__ACTION ITEM__
Every line in the records below between the one holding "wv = jax.random.normal(kv, (n, D_MODEL, D_MODEL), jnp.float32)" and the one holding "w_qkv_b = qkv_weights(ks[4], N_B_LAYERS)", inclusive, is to be set down exactly; all other lines are to be left out.

[Stored data]

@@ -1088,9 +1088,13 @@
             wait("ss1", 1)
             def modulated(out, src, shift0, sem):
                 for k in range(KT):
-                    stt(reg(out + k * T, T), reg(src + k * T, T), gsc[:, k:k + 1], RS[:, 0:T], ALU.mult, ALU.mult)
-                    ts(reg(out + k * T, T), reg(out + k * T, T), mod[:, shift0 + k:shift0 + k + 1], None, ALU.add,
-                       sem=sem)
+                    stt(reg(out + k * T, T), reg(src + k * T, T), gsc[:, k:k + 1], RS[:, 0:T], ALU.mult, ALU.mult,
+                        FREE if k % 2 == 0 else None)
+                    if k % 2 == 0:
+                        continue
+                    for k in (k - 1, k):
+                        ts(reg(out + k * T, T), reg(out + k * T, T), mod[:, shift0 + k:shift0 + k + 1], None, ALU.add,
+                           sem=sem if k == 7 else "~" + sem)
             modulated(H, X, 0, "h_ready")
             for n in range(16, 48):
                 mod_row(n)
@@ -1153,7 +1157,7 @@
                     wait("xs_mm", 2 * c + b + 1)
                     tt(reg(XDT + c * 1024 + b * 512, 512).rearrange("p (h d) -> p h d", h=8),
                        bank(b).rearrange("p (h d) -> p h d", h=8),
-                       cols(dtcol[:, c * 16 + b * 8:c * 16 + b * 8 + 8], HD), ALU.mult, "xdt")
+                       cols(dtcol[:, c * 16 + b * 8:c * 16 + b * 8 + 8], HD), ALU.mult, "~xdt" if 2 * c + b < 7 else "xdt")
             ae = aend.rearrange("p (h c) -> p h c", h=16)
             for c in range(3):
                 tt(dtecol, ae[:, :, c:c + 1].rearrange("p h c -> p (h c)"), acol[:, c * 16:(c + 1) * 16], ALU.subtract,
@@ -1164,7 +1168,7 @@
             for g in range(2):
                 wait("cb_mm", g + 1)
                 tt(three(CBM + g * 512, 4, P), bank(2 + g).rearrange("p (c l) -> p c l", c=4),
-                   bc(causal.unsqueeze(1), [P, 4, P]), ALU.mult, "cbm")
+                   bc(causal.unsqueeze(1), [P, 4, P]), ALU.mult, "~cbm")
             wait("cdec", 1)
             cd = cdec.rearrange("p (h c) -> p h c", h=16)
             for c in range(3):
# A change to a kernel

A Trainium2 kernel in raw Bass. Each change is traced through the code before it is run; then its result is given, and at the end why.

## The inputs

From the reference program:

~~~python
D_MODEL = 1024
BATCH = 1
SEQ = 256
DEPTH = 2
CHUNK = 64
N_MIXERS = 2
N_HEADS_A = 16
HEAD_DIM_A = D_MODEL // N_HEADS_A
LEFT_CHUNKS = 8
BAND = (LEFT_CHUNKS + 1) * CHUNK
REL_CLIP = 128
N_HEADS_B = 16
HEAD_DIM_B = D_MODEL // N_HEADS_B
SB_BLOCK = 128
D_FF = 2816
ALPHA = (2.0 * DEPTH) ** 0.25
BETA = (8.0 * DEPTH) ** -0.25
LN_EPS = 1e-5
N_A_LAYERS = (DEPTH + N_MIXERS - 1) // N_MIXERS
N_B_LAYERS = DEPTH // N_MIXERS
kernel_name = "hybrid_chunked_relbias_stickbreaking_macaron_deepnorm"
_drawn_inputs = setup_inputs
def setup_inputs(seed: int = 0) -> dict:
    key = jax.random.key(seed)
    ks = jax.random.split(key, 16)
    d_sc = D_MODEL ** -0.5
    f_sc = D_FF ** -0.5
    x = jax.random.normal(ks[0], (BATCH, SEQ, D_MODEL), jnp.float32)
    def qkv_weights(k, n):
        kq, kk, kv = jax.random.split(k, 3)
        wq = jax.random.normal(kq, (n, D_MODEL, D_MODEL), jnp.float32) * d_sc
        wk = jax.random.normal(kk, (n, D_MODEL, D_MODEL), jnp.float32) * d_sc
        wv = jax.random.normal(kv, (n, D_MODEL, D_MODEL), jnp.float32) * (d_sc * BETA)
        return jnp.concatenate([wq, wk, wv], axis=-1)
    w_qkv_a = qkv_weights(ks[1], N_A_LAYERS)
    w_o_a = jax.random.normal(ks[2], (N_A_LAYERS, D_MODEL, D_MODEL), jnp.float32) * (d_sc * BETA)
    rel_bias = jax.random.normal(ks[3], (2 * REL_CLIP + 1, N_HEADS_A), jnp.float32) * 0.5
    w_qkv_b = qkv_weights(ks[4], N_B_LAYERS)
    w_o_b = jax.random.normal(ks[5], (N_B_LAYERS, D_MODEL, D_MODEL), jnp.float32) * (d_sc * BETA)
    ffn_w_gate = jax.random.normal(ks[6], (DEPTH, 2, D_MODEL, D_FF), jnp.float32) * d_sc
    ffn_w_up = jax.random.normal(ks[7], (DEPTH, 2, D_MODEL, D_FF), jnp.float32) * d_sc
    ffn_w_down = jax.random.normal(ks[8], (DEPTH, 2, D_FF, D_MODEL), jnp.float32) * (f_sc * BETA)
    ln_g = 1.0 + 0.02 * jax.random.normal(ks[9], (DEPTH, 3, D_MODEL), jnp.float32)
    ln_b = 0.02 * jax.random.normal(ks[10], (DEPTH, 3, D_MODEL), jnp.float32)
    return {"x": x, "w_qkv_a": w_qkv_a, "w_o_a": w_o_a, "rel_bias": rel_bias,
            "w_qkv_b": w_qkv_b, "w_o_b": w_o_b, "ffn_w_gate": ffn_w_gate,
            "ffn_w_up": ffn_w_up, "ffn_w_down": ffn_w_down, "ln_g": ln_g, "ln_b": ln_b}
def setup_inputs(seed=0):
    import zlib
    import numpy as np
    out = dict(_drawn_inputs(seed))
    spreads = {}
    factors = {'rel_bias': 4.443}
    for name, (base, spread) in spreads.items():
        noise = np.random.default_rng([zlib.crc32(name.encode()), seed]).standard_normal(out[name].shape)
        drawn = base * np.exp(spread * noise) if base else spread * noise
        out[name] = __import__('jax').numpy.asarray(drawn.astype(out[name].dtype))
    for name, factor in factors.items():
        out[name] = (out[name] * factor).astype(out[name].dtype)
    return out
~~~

__WRITTEN ANSWER__
        wv = jax.random.normal(kv, (n, D_MODEL, D_MODEL), jnp.float32) * (d_sc * BETA)
        return jnp.concatenate([wq, wk, wv], axis=-1)
    w_qkv_a = qkv_weights(ks[1], N_A_LAYERS)
    w_o_a = jax.random.normal(ks[2], (N_A_LAYERS, D_MODEL, D_MODEL), jnp.float32) * (d_sc * BETA)
    rel_bias = jax.random.normal(ks[3], (2 * REL_CLIP + 1, N_HEADS_A), jnp.float32) * 0.5
    w_qkv_b = qkv_weights(ks[4], N_B_LAYERS)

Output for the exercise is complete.